-- Source data follows --

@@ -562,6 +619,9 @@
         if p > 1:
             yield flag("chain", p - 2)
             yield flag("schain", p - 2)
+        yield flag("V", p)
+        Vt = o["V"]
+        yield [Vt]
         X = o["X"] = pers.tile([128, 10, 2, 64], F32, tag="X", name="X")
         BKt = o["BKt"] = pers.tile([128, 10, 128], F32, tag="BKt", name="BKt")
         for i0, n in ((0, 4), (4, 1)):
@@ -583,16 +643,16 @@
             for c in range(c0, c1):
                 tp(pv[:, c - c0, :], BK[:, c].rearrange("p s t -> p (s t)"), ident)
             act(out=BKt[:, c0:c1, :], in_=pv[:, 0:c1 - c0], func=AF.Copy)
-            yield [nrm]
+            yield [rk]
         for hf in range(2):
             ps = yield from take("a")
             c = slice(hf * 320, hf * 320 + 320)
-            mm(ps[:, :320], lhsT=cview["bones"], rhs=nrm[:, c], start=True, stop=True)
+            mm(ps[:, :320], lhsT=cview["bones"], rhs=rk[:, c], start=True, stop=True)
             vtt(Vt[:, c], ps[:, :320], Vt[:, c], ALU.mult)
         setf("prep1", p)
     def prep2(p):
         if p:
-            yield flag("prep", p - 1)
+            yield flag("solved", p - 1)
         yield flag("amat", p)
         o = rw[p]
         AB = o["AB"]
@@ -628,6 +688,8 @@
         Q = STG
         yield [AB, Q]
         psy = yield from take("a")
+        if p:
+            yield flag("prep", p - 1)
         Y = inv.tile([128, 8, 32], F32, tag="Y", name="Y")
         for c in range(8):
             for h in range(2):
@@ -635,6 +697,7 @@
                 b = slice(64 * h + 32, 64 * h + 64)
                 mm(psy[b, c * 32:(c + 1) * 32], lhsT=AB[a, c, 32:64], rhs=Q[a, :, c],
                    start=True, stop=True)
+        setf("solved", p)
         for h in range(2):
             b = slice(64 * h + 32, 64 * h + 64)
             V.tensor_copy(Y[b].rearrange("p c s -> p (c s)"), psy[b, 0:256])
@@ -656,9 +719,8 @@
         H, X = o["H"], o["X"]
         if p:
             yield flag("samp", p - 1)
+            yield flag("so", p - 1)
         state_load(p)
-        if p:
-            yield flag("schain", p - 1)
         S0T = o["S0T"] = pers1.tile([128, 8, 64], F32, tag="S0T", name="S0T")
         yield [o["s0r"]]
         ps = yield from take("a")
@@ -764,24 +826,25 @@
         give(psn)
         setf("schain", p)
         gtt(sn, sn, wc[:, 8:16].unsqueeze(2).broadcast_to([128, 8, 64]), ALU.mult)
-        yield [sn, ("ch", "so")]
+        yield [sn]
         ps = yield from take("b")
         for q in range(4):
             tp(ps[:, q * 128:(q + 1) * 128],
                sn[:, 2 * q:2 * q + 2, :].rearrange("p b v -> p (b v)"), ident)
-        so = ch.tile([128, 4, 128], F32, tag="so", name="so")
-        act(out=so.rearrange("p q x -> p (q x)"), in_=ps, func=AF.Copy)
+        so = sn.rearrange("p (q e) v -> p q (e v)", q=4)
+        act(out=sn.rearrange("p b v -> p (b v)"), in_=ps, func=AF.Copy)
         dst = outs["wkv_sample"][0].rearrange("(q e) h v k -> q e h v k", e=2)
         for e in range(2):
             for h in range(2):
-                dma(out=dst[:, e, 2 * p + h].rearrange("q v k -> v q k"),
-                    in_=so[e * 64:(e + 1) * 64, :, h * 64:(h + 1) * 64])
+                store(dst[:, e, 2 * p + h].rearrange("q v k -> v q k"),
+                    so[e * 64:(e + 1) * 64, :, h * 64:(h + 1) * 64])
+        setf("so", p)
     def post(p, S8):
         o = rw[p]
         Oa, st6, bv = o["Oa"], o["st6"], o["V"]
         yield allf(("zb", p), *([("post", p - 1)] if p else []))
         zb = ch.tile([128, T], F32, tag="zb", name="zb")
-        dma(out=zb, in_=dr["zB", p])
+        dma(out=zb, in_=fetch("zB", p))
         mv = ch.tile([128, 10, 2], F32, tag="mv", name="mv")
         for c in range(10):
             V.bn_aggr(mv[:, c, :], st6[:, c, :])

-- Source data concluded --

- Problem to solve
All entries are to be output exactly as they stand.

- Solution to this problem
@@ -562,6 +619,9 @@
         if p > 1:
             yield flag("chain", p - 2)
             yield flag("schain", p - 2)
+        yield flag("V", p)
+        Vt = o["V"]
+        yield [Vt]
         X = o["X"] = pers.tile([128, 10, 2, 64], F32, tag="X", name="X")
         BKt = o["BKt"] = pers.tile([128, 10, 128], F32, tag="BKt", name="BKt")
         for i0, n in ((0, 4), (4, 1)):
@@ -583,16 +643,16 @@
             for c in range(c0, c1):
                 tp(pv[:, c - c0, :], BK[:, c].rearrange("p s t -> p (s t)"), ident)
             act(out=BKt[:, c0:c1, :], in_=pv[:, 0:c1 - c0], func=AF.Copy)
-            yield [nrm]
+            yield [rk]
         for hf in range(2):
             ps = yield from take("a")
             c = slice(hf * 320, hf * 320 + 320)
-            mm(ps[:, :320], lhsT=cview["bones"], rhs=nrm[:, c], start=True, stop=True)
+            mm(ps[:, :320], lhsT=cview["bones"], rhs=rk[:, c], start=True, stop=True)
             vtt(Vt[:, c], ps[:, :320], Vt[:, c], ALU.mult)
         setf("prep1", p)
     def prep2(p):
         if p:
-            yield flag("prep", p - 1)
+            yield flag("solved", p - 1)
         yield flag("amat", p)
         o = rw[p]
         AB = o["AB"]
@@ -628,6 +688,8 @@
         Q = STG
         yield [AB, Q]
         psy = yield from take("a")
+        if p:
+            yield flag("prep", p - 1)
         Y = inv.tile([128, 8, 32], F32, tag="Y", name="Y")
         for c in range(8):
             for h in range(2):
@@ -635,6 +697,7 @@
                 b = slice(64 * h + 32, 64 * h + 64)
                 mm(psy[b, c * 32:(c + 1) * 32], lhsT=AB[a, c, 32:64], rhs=Q[a, :, c],
                    start=True, stop=True)
+        setf("solved", p)
         for h in range(2):
             b = slice(64 * h + 32, 64 * h + 64)
             V.tensor_copy(Y[b].rearrange("p c s -> p (c s)"), psy[b, 0:256])
@@ -656,9 +719,8 @@
         H, X = o["H"], o["X"]
         if p:
             yield flag("samp", p - 1)
+            yield flag("so", p - 1)
         state_load(p)
-        if p:
-            yield flag("schain", p - 1)
         S0T = o["S0T"] = pers1.tile([128, 8, 64], F32, tag="S0T", name="S0T")
         yield [o["s0r"]]
         ps = yield from take("a")
@@ -764,24 +826,25 @@
         give(psn)
         setf("schain", p)
         gtt(sn, sn, wc[:, 8:16].unsqueeze(2).broadcast_to([128, 8, 64]), ALU.mult)
-        yield [sn, ("ch", "so")]
+        yield [sn]
         ps = yield from take("b")
         for q in range(4):
             tp(ps[:, q * 128:(q + 1) * 128],
                sn[:, 2 * q:2 * q + 2, :].rearrange("p b v -> p (b v)"), ident)
-        so = ch.tile([128, 4, 128], F32, tag="so", name="so")
-        act(out=so.rearrange("p q x -> p (q x)"), in_=ps, func=AF.Copy)
+        so = sn.rearrange("p (q e) v -> p q (e v)", q=4)
+        act(out=sn.rearrange("p b v -> p (b v)"), in_=ps, func=AF.Copy)
         dst = outs["wkv_sample"][0].rearrange("(q e) h v k -> q e h v k", e=2)
         for e in range(2):
             for h in range(2):
-                dma(out=dst[:, e, 2 * p + h].rearrange("q v k -> v q k"),
-                    in_=so[e * 64:(e + 1) * 64, :, h * 64:(h + 1) * 64])
+                store(dst[:, e, 2 * p + h].rearrange("q v k -> v q k"),
+                    so[e * 64:(e + 1) * 64, :, h * 64:(h + 1) * 64])
+        setf("so", p)
     def post(p, S8):
         o = rw[p]
         Oa, st6, bv = o["Oa"], o["st6"], o["V"]
         yield allf(("zb", p), *([("post", p - 1)] if p else []))
         zb = ch.tile([128, T], F32, tag="zb", name="zb")
-        dma(out=zb, in_=dr["zB", p])
+        dma(out=zb, in_=fetch("zB", p))
         mv = ch.tile([128, 10, 2], F32, tag="mv", name="mv")
         for c in range(10):
             V.bn_aggr(mv[:, c, :], st6[:, c, :])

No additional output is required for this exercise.